Transcribe all of the data, leaving nothing out and changing nothing.
★ ★ ★ ★ ★
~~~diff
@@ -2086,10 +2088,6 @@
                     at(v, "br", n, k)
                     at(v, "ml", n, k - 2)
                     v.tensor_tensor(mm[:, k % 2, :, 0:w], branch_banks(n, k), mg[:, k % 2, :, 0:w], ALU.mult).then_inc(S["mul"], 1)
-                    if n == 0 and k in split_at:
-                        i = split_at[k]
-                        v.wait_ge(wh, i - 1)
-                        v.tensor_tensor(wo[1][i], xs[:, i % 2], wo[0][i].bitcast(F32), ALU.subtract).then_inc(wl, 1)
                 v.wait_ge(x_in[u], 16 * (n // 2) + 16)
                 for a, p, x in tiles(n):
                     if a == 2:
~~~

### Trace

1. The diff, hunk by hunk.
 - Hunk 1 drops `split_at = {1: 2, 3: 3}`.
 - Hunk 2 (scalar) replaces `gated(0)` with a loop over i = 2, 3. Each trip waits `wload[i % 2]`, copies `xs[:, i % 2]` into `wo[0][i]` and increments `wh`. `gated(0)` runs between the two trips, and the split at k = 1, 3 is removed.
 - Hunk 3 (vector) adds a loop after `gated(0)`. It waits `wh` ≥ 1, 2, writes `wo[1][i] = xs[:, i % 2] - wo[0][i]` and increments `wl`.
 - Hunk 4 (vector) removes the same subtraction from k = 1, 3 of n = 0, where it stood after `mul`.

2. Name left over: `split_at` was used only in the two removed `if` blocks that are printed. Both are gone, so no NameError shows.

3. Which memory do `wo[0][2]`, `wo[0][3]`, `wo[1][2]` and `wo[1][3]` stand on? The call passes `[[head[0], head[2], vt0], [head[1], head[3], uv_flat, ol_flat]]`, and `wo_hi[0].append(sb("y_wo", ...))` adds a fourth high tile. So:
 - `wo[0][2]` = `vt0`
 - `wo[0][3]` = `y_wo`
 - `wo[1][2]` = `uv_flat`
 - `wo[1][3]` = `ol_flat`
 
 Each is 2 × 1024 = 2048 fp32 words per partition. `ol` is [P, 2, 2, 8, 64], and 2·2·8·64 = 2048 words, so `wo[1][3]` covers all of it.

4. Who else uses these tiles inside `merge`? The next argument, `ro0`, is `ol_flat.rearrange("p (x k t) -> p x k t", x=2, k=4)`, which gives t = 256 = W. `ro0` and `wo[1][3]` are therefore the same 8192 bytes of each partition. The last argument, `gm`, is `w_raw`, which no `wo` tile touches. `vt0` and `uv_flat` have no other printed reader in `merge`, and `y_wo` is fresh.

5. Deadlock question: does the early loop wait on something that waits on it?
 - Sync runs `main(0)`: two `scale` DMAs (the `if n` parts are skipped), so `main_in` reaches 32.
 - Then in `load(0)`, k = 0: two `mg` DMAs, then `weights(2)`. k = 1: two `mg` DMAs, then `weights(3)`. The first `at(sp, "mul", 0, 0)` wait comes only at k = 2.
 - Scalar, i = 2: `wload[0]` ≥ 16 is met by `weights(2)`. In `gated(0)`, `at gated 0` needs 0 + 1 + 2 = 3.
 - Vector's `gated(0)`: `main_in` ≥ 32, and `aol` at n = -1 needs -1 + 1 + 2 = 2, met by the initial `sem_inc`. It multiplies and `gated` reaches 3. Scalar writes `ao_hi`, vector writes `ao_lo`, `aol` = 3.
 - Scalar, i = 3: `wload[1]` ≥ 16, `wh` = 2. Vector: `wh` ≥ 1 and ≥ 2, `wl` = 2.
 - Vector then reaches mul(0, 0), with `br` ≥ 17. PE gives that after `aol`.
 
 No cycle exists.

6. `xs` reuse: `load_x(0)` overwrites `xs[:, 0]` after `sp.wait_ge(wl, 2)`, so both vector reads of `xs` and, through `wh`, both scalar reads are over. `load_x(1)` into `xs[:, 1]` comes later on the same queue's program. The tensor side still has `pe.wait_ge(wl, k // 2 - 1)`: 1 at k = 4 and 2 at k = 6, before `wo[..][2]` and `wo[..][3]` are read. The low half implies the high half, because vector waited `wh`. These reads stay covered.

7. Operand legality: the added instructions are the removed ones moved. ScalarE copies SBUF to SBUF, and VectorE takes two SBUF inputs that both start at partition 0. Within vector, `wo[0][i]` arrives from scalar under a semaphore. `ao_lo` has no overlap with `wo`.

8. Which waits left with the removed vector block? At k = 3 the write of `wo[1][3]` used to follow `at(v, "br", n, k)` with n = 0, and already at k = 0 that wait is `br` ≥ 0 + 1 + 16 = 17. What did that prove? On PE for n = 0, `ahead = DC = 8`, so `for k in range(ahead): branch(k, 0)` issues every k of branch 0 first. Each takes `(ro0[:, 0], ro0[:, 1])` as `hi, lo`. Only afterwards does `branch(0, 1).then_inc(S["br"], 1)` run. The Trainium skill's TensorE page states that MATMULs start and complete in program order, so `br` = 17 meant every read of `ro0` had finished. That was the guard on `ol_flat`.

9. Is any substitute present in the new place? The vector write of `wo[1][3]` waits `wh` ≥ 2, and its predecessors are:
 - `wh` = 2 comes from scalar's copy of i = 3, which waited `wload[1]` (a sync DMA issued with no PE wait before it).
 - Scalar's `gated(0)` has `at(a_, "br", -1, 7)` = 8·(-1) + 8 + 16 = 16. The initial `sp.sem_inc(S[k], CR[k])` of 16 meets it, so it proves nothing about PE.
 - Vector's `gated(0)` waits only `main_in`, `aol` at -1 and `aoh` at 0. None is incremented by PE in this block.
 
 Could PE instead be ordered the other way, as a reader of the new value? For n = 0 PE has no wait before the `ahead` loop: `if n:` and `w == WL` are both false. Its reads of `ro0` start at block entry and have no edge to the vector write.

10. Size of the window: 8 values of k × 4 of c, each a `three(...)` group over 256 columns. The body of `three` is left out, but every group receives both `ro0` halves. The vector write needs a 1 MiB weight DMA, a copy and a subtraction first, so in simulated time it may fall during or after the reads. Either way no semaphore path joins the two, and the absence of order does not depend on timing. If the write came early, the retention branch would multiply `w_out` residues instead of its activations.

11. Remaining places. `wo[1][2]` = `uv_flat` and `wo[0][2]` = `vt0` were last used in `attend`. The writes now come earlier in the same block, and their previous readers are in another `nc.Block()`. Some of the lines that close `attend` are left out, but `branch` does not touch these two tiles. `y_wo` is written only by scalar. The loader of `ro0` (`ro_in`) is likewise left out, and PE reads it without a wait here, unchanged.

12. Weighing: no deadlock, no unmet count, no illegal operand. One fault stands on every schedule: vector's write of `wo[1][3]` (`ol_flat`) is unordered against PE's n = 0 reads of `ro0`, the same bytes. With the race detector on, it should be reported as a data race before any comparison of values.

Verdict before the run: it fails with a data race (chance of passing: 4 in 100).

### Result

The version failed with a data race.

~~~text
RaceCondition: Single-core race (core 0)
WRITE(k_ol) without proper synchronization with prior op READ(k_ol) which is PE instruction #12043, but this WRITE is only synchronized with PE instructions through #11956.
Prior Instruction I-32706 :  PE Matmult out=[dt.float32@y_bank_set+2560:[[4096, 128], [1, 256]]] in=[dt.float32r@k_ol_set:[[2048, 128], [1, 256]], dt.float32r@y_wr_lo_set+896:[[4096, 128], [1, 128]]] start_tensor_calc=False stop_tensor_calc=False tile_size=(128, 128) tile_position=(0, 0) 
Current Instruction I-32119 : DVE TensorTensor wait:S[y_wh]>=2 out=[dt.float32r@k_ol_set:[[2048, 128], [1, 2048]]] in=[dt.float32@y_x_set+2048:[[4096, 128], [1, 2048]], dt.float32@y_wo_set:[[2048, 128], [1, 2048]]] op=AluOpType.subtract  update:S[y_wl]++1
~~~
★ ★ ★ ★ ★
Your response:
~~~diff
@@ -2086,10 +2088,6 @@
                     at(v, "br", n, k)
                     at(v, "ml", n, k - 2)
                     v.tensor_tensor(mm[:, k % 2, :, 0:w], branch_banks(n, k), mg[:, k % 2, :, 0:w], ALU.mult).then_inc(S["mul"], 1)
-                    if n == 0 and k in split_at:
-                        i = split_at[k]
-                        v.wait_ge(wh, i - 1)
-                        v.tensor_tensor(wo[1][i], xs[:, i % 2], wo[0][i].bitcast(F32), ALU.subtract).then_inc(wl, 1)
                 v.wait_ge(x_in[u], 16 * (n // 2) + 16)
                 for a, p, x in tiles(n):
                     if a == 2:
~~~

### Trace

1. The diff, hunk by hunk.
 - Hunk 1 drops `split_at = {1: 2, 3: 3}`.
 - Hunk 2 (scalar) replaces `gated(0)` with a loop over i = 2, 3. Each trip waits `wload[i % 2]`, copies `xs[:, i % 2]` into `wo[0][i]` and increments `wh`. `gated(0)` runs between the two trips, and the split at k = 1, 3 is removed.
 - Hunk 3 (vector) adds a loop after `gated(0)`. It waits `wh` ≥ 1, 2, writes `wo[1][i] = xs[:, i % 2] - wo[0][i]` and increments `wl`.
 - Hunk 4 (vector) removes the same subtraction from k = 1, 3 of n = 0, where it stood after `mul`.

2. Name left over: `split_at` was used only in the two removed `if` blocks that are printed. Both are gone, so no NameError shows.

3. Which memory do `wo[0][2]`, `wo[0][3]`, `wo[1][2]` and `wo[1][3]` stand on? The call passes `[[head[0], head[2], vt0], [head[1], head[3], uv_flat, ol_flat]]`, and `wo_hi[0].append(sb("y_wo", ...))` adds a fourth high tile. So:
 - `wo[0][2]` = `vt0`
 - `wo[0][3]` = `y_wo`
 - `wo[1][2]` = `uv_flat`
 - `wo[1][3]` = `ol_flat`
 
 Each is 2 × 1024 = 2048 fp32 words per partition. `ol` is [P, 2, 2, 8, 64], and 2·2·8·64 = 2048 words, so `wo[1][3]` covers all of it.

4. Who else uses these tiles inside `merge`? The next argument, `ro0`, is `ol_flat.rearrange("p (x k t) -> p x k t", x=2, k=4)`, which gives t = 256 = W. `ro0` and `wo[1][3]` are therefore the same 8192 bytes of each partition. The last argument, `gm`, is `w_raw`, which no `wo` tile touches. `vt0` and `uv_flat` have no other printed reader in `merge`, and `y_wo` is fresh.

5. Deadlock question: does the early loop wait on something that waits on it?
 - Sync runs `main(0)`: two `scale` DMAs (the `if n` parts are skipped), so `main_in` reaches 32.
 - Then in `load(0)`, k = 0: two `mg` DMAs, then `weights(2)`. k = 1: two `mg` DMAs, then `weights(3)`. The first `at(sp, "mul", 0, 0)` wait comes only at k = 2.
 - Scalar, i = 2: `wload[0]` ≥ 16 is met by `weights(2)`. In `gated(0)`, `at gated 0` needs 0 + 1 + 2 = 3.
 - Vector's `gated(0)`: `main_in` ≥ 32, and `aol` at n = -1 needs -1 + 1 + 2 = 2, met by the initial `sem_inc`. It multiplies and `gated` reaches 3. Scalar writes `ao_hi`, vector writes `ao_lo`, `aol` = 3.
 - Scalar, i = 3: `wload[1]` ≥ 16, `wh` = 2. Vector: `wh` ≥ 1 and ≥ 2, `wl` = 2.
 - Vector then reaches mul(0, 0), with `br` ≥ 17. PE gives that after `aol`.
 
 No cycle exists.

6. `xs` reuse: `load_x(0)` overwrites `xs[:, 0]` after `sp.wait_ge(wl, 2)`, so both vector reads of `xs` and, through `wh`, both scalar reads are over. `load_x(1)` into `xs[:, 1]` comes later on the same queue's program. The tensor side still has `pe.wait_ge(wl, k // 2 - 1)`: 1 at k = 4 and 2 at k = 6, before `wo[..][2]` and `wo[..][3]` are read. The low half implies the high half, because vector waited `wh`. These reads stay covered.

7. Operand legality: the added instructions are the removed ones moved. ScalarE copies SBUF to SBUF, and VectorE takes two SBUF inputs that both start at partition 0. Within vector, `wo[0][i]` arrives from scalar under a semaphore. `ao_lo` has no overlap with `wo`.

8. Which waits left with the removed vector block? At k = 3 the write of `wo[1][3]` used to follow `at(v, "br", n, k)` with n = 0, and already at k = 0 that wait is `br` ≥ 0 + 1 + 16 = 17. What did that prove? On PE for n = 0, `ahead = DC = 8`, so `for k in range(ahead): branch(k, 0)` issues every k of branch 0 first. Each takes `(ro0[:, 0], ro0[:, 1])` as `hi, lo`. Only afterwards does `branch(0, 1).then_inc(S["br"], 1)` run. The Trainium skill's TensorE page states that MATMULs start and complete in program order, so `br` = 17 meant every read of `ro0` had finished. That was the guard on `ol_flat`.

9. Is any substitute present in the new place? The vector write of `wo[1][3]` waits `wh` ≥ 2, and its predecessors are:
 - `wh` = 2 comes from scalar's copy of i = 3, which waited `wload[1]` (a sync DMA issued with no PE wait before it).
 - Scalar's `gated(0)` has `at(a_, "br", -1, 7)` = 8·(-1) + 8 + 16 = 16. The initial `sp.sem_inc(S[k], CR[k])` of 16 meets it, so it proves nothing about PE.
 - Vector's `gated(0)` waits only `main_in`, `aol` at -1 and `aoh` at 0. None is incremented by PE in this block.
 
 Could PE instead be ordered the other way, as a reader of the new value? For n = 0 PE has no wait before the `ahead` loop: `if n:` and `w == WL` are both false. Its reads of `ro0` start at block entry and have no edge to the vector write.

10. Size of the window: 8 values of k × 4 of c, each a `three(...)` group over 256 columns. The body of `three` is left out, but every group receives both `ro0` halves. The vector write needs a 1 MiB weight DMA, a copy and a subtraction first, so in simulated time it may fall during or after the reads. Either way no semaphore path joins the two, and the absence of order does not depend on timing. If the write came early, the retention branch would multiply `w_out` residues instead of its activations.

11. Remaining places. `wo[1][2]` = `uv_flat` and `wo[0][2]` = `vt0` were last used in `attend`. The writes now come earlier in the same block, and their previous readers are in another `nc.Block()`. Some of the lines that close `attend` are left out, but `branch` does not touch these two tiles. `y_wo` is written only by scalar. The loader of `ro0` (`ro_in`) is likewise left out, and PE reads it without a wait here, unchanged.

12. Weighing: no deadlock, no unmet count, no illegal operand. One fault stands on every schedule: vector's write of `wo[1][3]` (`ol_flat`) is unordered against PE's n = 0 reads of `ro0`, the same bytes. With the race detector on, it should be reported as a data race before any comparison of values.

Verdict before the run: it fails with a data race (chance of passing: 4 in 100).

### Result

The version failed with a data race.

~~~text
RaceCondition: Single-core race (core 0)
WRITE(k_ol) without proper synchronization with prior op READ(k_ol) which is PE instruction #12043, but this WRITE is only synchronized with PE instructions through #11956.
Prior Instruction I-32706 :  PE Matmult out=[dt.float32@y_bank_set+2560:[[4096, 128], [1, 256]]] in=[dt.float32r@k_ol_set:[[2048, 128], [1, 256]], dt.float32r@y_wr_lo_set+896:[[4096, 128], [1, 128]]] start_tensor_calc=False stop_tensor_calc=False tile_size=(128, 128) tile_position=(0, 0) 
Current Instruction I-32119 : DVE TensorTensor wait:S[y_wh]>=2 out=[dt.float32r@k_ol_set:[[2048, 128], [1, 2048]]] in=[dt.float32@y_x_set+2048:[[4096, 128], [1, 2048]], dt.float32@y_wo_set:[[2048, 128], [1, 2048]]] op=AluOpType.subtract  update:S[y_wl]++1
~~~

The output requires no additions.